> _Task statement_:
Please look for the string "slot" below and report every line in which it occurs.
Segment Start: Supplied information
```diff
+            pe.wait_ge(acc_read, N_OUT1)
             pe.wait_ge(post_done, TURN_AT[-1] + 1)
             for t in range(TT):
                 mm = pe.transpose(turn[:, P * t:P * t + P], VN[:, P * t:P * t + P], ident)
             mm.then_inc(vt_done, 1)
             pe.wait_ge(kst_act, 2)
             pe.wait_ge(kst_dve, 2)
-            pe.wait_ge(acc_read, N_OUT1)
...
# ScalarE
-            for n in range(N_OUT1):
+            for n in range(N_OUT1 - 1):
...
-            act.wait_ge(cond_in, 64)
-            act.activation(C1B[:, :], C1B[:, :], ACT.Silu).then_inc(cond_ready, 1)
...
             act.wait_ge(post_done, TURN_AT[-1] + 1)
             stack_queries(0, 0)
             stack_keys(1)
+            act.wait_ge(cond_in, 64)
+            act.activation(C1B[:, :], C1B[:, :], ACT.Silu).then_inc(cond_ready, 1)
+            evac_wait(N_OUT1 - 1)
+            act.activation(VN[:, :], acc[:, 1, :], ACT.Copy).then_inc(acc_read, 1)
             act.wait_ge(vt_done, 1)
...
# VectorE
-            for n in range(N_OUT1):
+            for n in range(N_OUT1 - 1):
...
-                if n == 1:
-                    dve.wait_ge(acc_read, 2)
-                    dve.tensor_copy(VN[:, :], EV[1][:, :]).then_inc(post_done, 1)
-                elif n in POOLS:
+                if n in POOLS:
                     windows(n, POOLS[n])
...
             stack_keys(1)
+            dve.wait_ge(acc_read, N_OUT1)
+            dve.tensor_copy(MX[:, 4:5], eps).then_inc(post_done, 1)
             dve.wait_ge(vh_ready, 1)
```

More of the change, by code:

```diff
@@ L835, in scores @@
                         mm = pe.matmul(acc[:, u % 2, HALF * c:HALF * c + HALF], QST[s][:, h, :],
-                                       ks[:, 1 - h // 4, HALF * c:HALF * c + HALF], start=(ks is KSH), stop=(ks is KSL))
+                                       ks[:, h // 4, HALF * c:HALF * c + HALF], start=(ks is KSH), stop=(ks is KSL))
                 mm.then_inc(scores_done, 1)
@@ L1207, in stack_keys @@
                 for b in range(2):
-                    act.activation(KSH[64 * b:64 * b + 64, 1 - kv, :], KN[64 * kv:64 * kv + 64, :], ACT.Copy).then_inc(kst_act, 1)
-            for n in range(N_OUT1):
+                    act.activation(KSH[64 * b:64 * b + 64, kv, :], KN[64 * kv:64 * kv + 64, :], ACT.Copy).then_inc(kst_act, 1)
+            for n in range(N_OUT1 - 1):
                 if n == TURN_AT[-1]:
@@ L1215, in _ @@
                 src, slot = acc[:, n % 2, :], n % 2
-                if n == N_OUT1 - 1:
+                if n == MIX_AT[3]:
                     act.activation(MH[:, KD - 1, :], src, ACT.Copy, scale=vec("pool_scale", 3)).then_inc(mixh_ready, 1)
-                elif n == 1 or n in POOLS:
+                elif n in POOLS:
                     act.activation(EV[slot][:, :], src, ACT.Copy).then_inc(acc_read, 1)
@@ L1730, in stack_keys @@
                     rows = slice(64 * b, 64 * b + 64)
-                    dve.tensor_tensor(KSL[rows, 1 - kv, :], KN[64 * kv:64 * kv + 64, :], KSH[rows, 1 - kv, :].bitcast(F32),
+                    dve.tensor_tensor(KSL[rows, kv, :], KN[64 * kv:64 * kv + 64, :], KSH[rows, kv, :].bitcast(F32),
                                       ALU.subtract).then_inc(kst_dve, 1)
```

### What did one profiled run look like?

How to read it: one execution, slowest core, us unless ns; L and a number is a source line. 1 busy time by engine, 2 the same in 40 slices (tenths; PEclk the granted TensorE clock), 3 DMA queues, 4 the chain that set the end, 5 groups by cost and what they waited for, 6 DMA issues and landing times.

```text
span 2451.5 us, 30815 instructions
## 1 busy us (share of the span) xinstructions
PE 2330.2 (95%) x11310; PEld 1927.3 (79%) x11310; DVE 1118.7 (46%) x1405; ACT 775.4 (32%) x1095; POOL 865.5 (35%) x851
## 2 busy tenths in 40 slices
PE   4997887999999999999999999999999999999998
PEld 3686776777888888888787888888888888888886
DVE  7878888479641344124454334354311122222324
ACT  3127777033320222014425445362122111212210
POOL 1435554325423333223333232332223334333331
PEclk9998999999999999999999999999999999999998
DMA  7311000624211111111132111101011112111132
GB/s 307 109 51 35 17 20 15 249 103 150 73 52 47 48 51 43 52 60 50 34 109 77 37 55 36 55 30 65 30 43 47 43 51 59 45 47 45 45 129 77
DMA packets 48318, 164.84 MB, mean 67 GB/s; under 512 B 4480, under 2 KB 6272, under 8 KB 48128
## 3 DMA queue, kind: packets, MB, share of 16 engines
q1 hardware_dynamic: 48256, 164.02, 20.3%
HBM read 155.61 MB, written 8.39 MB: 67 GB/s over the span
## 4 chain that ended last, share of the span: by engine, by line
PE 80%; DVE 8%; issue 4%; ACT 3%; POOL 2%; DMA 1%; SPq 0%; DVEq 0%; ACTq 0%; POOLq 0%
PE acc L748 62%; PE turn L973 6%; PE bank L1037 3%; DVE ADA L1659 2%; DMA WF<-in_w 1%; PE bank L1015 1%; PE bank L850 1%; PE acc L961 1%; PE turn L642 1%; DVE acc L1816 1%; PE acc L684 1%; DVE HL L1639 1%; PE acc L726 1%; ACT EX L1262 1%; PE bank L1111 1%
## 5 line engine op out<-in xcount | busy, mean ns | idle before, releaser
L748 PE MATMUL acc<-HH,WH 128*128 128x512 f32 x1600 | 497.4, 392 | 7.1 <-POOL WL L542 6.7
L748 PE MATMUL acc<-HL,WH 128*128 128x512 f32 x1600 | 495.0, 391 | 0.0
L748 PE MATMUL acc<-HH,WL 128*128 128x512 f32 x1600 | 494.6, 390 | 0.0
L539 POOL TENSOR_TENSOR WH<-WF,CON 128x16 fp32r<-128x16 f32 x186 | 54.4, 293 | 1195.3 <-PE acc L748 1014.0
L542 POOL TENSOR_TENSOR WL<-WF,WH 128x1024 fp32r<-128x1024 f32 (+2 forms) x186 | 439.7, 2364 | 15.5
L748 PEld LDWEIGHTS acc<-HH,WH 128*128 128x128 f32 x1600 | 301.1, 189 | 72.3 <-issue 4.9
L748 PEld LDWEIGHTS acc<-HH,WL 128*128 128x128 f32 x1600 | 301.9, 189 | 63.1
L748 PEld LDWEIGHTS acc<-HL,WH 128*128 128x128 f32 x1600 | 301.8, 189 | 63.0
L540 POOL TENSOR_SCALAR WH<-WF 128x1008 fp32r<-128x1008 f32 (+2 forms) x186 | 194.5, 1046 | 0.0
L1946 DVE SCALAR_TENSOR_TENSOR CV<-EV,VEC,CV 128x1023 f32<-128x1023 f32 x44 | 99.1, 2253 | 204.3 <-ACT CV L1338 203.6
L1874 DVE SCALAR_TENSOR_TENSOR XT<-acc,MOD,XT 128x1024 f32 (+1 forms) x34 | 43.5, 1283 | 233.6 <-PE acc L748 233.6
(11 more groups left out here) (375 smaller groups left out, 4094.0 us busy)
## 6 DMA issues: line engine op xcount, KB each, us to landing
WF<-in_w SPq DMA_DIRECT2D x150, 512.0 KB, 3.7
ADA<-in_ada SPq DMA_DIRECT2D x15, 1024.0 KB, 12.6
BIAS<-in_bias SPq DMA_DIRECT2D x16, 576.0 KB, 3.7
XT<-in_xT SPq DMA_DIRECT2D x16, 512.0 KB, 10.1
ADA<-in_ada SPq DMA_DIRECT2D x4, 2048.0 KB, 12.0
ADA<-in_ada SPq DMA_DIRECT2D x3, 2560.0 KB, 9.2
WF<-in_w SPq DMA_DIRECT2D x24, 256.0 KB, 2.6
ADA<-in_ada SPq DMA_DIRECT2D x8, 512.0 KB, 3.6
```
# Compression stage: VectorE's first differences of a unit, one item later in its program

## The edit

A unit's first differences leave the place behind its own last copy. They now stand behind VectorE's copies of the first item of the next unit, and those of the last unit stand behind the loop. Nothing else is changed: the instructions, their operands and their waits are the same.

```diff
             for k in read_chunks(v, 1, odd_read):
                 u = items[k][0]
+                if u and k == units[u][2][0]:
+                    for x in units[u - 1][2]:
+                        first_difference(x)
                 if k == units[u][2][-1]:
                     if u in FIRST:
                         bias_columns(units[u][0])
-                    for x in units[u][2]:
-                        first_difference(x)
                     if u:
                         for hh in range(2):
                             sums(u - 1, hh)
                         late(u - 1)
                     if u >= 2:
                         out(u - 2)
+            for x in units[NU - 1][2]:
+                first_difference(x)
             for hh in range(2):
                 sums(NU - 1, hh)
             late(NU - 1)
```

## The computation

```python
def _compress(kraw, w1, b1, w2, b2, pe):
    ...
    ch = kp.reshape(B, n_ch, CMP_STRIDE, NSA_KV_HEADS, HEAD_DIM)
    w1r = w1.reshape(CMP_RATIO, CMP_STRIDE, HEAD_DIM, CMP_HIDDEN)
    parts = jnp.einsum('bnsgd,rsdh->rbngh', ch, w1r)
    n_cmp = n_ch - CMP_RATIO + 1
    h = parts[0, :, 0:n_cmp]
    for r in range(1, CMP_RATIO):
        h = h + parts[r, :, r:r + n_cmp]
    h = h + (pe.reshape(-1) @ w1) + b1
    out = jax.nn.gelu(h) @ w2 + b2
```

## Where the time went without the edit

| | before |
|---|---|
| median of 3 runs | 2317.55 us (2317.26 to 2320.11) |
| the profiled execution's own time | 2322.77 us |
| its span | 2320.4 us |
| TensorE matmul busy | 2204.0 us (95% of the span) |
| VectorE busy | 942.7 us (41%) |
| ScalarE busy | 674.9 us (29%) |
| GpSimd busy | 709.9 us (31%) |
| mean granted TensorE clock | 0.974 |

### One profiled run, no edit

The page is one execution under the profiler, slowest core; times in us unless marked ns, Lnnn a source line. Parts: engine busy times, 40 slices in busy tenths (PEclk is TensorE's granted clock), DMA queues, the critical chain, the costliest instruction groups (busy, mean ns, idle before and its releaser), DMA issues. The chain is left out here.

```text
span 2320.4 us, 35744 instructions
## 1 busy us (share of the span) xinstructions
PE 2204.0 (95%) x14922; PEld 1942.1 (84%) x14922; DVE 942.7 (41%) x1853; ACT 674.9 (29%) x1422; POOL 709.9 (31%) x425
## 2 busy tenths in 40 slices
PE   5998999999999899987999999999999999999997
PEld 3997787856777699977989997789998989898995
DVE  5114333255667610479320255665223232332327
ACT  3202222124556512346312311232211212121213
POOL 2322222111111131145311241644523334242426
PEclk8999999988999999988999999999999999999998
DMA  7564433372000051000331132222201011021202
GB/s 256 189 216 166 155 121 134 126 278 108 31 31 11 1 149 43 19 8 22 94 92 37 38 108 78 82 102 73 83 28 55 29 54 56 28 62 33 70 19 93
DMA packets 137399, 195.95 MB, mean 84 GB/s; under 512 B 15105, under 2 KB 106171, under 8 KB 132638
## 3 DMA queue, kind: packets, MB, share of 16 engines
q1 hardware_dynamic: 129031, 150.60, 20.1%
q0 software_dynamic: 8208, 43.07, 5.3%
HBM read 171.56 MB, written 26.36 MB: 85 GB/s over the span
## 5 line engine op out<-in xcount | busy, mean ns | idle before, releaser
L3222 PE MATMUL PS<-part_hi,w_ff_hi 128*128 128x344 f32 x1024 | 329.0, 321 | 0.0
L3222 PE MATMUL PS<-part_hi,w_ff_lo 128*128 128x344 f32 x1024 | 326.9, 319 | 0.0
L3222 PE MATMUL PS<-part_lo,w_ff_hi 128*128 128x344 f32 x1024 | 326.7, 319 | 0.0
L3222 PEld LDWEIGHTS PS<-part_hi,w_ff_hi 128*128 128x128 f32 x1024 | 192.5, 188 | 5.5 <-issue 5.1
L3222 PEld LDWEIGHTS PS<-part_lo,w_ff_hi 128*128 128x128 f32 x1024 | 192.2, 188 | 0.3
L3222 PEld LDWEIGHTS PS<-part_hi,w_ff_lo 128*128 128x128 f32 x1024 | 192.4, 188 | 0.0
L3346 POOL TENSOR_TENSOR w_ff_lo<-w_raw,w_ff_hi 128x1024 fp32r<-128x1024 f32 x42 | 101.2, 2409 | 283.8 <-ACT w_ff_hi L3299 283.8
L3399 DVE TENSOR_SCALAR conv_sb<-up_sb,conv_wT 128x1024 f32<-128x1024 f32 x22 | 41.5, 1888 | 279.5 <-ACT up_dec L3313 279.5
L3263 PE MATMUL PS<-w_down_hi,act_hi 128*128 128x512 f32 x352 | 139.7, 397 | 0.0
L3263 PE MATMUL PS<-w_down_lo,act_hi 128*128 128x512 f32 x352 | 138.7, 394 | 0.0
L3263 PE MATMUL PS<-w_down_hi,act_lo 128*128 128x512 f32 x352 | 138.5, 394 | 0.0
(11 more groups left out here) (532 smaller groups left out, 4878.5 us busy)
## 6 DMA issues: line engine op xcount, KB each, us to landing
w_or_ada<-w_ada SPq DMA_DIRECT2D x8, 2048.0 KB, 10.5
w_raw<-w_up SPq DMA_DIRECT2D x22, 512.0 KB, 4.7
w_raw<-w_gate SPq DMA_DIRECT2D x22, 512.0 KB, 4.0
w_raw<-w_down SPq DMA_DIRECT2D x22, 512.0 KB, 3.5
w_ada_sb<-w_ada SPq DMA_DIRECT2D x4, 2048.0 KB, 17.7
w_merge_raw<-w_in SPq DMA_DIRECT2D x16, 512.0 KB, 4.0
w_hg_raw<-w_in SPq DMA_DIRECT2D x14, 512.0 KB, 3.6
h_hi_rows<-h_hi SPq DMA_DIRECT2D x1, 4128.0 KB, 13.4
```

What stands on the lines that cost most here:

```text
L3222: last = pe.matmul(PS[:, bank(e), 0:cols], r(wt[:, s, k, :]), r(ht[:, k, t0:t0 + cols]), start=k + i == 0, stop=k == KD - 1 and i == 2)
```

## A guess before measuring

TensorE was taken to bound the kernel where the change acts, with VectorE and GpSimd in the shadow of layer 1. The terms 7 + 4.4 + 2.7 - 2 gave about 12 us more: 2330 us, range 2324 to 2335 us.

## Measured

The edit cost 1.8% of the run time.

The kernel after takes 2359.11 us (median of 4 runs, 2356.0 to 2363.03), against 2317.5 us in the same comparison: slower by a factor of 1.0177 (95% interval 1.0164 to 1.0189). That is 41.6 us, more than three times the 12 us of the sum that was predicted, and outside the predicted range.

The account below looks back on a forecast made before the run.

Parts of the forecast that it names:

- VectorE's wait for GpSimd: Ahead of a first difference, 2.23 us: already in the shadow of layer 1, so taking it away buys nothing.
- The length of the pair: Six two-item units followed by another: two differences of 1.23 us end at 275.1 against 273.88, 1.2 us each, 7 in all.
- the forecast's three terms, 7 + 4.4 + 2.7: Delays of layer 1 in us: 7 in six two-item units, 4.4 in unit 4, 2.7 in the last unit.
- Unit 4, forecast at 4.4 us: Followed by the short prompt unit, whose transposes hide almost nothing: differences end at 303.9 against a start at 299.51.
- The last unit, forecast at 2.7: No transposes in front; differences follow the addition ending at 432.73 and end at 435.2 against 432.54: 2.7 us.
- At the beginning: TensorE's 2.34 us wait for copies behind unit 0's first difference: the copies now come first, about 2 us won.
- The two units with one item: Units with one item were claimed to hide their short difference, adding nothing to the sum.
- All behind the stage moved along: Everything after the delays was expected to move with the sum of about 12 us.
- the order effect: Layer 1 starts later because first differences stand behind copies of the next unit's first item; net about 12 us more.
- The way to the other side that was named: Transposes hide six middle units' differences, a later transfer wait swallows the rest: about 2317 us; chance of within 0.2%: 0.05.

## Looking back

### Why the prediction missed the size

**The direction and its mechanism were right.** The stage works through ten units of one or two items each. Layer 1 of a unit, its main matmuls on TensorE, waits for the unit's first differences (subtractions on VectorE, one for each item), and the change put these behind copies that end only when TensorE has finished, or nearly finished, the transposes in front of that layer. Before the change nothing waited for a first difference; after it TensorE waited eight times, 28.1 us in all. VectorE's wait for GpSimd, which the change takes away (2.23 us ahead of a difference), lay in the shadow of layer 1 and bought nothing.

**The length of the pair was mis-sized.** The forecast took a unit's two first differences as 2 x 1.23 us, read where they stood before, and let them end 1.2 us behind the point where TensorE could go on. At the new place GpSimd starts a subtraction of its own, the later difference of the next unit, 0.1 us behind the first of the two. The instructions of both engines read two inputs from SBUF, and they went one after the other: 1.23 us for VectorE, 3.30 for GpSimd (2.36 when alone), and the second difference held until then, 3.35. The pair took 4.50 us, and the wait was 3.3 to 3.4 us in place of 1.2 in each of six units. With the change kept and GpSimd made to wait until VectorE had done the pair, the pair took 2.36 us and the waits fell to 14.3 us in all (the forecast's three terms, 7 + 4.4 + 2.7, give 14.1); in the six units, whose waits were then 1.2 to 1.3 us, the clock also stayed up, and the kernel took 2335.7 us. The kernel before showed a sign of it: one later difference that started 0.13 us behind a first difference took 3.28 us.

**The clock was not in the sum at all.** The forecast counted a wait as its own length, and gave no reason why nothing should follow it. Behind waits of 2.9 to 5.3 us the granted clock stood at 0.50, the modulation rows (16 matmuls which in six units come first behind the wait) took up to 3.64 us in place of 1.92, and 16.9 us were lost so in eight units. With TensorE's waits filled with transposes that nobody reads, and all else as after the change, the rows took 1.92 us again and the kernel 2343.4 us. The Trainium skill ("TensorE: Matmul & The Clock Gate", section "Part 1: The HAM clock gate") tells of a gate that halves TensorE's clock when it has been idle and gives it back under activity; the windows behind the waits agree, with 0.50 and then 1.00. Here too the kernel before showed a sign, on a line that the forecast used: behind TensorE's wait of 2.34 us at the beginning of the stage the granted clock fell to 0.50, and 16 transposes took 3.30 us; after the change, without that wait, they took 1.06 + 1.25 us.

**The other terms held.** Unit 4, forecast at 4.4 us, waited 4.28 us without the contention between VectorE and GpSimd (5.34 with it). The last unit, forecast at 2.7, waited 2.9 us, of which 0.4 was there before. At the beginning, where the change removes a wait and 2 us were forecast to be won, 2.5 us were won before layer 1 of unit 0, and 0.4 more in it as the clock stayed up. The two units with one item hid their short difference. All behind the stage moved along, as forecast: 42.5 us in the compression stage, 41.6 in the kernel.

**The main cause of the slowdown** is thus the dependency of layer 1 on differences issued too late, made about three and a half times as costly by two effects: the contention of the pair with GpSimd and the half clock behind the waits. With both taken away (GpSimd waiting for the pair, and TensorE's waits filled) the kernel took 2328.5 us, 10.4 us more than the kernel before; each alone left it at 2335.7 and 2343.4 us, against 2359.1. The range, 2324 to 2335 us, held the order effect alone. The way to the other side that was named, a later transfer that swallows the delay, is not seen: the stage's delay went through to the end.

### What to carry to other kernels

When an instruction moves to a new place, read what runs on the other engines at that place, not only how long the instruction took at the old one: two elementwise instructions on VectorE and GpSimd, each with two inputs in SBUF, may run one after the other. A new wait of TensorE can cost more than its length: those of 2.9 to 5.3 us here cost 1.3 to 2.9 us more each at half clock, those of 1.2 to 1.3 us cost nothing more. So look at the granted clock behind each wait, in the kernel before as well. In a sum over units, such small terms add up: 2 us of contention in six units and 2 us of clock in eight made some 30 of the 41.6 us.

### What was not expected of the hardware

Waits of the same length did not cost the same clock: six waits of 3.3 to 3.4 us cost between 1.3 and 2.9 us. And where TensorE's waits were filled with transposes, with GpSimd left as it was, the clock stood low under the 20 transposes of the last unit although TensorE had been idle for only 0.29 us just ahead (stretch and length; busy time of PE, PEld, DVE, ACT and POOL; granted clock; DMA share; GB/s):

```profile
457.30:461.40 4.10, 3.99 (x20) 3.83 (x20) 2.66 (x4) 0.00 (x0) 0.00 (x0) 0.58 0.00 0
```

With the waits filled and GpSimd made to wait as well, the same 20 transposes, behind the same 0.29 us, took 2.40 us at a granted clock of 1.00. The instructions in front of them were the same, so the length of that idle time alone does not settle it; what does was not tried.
Segment End: Supplied information
> _Answer to the exercise_:
                 src, slot = acc[:, n % 2, :], n % 2
                     act.activation(EV[slot][:, :], src, ACT.Copy).then_inc(acc_read, 1)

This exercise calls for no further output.